Work required
Please find how many lines of the data contain the string "Convolution", and respond with that number only.

------ Extracted data ------

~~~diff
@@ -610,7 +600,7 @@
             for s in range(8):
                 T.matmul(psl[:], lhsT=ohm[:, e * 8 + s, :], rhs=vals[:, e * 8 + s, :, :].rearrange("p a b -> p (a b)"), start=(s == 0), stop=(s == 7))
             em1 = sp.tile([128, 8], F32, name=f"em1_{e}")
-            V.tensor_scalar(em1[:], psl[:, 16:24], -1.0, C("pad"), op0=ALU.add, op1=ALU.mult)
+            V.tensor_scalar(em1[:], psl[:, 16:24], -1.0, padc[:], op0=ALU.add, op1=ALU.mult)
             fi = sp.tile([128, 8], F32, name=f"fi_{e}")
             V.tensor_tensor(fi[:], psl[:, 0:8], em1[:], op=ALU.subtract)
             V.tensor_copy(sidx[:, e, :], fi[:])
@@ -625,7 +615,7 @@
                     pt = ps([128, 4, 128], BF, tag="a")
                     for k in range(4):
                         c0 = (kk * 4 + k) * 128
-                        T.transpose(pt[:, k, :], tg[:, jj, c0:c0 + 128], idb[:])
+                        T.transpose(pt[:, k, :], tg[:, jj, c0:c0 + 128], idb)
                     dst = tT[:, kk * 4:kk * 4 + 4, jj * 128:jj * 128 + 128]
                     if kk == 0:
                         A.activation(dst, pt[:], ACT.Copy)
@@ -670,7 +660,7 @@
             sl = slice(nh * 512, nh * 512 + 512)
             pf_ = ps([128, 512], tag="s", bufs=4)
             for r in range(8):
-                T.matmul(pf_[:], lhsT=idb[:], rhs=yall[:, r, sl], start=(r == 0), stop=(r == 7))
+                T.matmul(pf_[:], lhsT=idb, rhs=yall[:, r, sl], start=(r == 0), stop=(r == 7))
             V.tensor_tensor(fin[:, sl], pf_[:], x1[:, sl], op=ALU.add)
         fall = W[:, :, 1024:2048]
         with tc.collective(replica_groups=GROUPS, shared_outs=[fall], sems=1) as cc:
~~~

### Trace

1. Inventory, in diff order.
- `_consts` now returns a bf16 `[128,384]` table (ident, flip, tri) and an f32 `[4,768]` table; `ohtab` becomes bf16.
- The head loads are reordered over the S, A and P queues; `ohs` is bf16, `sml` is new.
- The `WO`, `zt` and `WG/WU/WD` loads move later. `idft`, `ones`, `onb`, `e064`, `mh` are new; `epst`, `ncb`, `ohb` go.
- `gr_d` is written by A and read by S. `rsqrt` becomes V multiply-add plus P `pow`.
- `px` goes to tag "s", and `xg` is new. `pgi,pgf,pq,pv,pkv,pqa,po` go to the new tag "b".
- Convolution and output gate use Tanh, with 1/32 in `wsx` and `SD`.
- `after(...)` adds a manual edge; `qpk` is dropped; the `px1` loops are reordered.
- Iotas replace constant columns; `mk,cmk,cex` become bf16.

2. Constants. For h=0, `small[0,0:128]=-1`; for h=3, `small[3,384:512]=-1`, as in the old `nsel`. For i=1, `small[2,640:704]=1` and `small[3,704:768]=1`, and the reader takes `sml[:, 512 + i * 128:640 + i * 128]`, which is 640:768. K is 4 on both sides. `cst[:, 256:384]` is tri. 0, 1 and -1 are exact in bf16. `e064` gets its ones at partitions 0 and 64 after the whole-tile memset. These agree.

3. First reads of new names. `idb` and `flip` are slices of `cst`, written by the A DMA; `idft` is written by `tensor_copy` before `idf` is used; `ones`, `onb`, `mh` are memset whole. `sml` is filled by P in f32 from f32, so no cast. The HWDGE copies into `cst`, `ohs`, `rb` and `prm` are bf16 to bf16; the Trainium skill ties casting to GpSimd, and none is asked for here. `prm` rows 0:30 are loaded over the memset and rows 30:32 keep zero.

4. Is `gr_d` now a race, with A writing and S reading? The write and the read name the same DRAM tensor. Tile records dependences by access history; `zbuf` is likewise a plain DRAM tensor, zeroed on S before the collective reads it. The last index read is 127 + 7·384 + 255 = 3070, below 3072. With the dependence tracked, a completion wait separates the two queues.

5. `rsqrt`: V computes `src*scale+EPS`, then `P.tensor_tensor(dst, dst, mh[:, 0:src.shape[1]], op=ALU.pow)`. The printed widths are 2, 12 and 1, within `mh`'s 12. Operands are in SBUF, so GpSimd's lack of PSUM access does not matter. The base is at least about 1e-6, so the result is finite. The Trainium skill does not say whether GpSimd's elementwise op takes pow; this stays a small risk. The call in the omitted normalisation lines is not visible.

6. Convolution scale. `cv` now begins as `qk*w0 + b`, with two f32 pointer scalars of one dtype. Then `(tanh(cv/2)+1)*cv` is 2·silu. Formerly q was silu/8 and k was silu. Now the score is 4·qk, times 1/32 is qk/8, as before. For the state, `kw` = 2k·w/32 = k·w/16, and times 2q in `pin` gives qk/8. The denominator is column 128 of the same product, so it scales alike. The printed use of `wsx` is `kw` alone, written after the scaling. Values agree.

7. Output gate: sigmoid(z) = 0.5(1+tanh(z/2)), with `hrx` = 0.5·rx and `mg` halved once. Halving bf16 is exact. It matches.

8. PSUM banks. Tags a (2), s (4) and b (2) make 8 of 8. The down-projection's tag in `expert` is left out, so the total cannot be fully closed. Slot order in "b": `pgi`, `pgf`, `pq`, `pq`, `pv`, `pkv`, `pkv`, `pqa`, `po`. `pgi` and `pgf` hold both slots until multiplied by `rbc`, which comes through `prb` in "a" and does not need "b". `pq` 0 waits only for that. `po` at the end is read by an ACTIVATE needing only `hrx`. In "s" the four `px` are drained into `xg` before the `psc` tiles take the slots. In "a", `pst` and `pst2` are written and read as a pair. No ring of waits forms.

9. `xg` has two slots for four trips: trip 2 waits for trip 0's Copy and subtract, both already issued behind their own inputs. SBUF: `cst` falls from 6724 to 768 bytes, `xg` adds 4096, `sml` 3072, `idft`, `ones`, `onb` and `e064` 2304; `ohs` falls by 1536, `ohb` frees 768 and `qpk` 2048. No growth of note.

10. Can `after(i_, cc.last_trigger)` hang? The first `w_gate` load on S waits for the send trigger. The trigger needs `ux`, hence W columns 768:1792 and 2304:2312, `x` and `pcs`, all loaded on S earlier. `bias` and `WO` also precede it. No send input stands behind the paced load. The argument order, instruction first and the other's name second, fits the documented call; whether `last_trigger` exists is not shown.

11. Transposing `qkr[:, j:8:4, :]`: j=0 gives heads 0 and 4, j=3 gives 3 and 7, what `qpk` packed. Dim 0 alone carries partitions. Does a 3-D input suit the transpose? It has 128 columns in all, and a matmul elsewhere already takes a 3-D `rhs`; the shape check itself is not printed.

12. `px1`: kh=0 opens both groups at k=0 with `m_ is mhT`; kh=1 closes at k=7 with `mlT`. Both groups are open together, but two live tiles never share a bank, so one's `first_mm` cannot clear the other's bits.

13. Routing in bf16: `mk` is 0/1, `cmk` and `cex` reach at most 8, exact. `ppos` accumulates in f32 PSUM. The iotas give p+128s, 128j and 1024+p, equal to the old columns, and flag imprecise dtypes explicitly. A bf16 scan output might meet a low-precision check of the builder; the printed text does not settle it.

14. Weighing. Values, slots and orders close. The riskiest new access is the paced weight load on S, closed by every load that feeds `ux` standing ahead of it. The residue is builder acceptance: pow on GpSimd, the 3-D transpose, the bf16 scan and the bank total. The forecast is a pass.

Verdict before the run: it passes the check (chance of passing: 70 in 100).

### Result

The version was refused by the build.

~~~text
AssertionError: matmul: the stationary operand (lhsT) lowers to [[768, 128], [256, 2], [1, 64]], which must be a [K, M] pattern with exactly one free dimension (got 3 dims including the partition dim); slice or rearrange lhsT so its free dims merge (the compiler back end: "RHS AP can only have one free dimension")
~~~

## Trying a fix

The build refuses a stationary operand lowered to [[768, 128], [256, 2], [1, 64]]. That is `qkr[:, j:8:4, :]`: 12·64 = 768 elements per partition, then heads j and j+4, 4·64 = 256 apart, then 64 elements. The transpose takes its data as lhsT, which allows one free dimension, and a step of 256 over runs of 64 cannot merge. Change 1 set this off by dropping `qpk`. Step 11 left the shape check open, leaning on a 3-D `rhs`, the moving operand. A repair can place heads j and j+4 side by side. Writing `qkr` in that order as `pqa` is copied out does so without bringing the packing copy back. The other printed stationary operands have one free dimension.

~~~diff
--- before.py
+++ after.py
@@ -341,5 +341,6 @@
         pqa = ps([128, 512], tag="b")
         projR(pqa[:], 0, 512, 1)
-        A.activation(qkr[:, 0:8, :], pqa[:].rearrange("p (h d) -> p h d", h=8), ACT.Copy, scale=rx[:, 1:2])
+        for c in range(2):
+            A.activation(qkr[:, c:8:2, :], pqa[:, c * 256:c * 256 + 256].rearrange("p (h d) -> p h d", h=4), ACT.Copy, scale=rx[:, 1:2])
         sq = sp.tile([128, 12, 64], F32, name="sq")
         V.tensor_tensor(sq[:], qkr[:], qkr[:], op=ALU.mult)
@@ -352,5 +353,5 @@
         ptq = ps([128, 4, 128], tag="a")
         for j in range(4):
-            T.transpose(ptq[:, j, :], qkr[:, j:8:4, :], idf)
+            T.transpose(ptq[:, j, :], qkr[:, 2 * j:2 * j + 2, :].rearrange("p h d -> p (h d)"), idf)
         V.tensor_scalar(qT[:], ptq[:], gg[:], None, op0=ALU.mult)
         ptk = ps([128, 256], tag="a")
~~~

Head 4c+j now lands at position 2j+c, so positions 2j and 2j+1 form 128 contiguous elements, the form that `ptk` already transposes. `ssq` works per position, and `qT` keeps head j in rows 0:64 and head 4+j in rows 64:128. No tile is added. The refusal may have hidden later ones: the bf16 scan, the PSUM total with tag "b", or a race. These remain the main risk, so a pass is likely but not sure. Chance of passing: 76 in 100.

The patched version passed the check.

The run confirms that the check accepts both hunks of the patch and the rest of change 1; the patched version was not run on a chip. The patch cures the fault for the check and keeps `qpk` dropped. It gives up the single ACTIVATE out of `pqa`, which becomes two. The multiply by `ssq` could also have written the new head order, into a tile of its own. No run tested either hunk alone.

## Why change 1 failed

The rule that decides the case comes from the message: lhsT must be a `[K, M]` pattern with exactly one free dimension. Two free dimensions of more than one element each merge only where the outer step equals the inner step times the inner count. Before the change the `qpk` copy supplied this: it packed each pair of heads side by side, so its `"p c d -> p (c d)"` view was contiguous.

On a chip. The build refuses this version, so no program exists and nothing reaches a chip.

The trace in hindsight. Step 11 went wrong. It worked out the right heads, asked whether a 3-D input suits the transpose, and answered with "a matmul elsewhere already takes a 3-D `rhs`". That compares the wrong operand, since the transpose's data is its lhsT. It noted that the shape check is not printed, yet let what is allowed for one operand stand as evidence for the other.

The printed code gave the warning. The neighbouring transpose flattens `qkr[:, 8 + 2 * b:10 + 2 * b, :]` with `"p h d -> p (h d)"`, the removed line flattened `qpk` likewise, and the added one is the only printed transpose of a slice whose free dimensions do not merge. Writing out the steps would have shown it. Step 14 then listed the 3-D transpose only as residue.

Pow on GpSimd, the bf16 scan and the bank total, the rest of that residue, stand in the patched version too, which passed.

------
------ Extracted data ------

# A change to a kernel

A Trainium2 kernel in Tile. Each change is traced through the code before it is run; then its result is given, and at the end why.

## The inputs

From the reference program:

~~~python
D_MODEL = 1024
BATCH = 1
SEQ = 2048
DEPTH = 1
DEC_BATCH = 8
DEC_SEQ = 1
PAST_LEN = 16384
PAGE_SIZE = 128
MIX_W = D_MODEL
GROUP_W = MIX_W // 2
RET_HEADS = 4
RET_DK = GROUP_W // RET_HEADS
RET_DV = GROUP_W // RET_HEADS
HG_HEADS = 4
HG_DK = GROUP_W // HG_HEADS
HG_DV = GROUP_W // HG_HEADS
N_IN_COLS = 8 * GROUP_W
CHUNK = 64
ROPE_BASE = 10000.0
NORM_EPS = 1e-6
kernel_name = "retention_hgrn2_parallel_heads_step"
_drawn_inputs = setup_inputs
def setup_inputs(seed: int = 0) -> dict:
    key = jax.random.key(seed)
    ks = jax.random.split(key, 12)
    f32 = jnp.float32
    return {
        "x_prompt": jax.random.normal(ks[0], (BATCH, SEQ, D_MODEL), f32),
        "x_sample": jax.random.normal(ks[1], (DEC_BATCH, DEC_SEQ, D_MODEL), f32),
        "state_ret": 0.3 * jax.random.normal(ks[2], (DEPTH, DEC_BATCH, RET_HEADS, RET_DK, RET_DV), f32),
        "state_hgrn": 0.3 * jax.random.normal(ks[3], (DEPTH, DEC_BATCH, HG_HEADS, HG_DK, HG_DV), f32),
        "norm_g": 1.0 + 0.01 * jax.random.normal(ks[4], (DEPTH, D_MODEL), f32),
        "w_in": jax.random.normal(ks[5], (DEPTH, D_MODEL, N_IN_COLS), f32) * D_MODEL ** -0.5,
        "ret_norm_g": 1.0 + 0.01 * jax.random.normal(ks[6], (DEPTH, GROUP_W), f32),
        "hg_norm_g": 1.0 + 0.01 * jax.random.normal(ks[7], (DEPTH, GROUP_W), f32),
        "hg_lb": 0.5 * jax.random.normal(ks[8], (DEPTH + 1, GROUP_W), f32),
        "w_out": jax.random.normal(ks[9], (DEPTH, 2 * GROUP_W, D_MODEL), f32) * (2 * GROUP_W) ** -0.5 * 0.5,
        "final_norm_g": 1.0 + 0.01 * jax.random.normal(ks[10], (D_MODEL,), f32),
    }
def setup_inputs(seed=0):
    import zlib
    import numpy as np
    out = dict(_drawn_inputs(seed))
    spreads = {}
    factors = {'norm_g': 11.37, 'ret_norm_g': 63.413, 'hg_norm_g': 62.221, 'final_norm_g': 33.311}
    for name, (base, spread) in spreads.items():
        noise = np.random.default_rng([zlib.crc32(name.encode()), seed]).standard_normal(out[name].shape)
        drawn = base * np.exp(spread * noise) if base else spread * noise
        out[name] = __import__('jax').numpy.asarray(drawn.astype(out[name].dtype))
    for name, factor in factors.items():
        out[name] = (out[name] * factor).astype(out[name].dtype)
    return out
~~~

------

Task result
2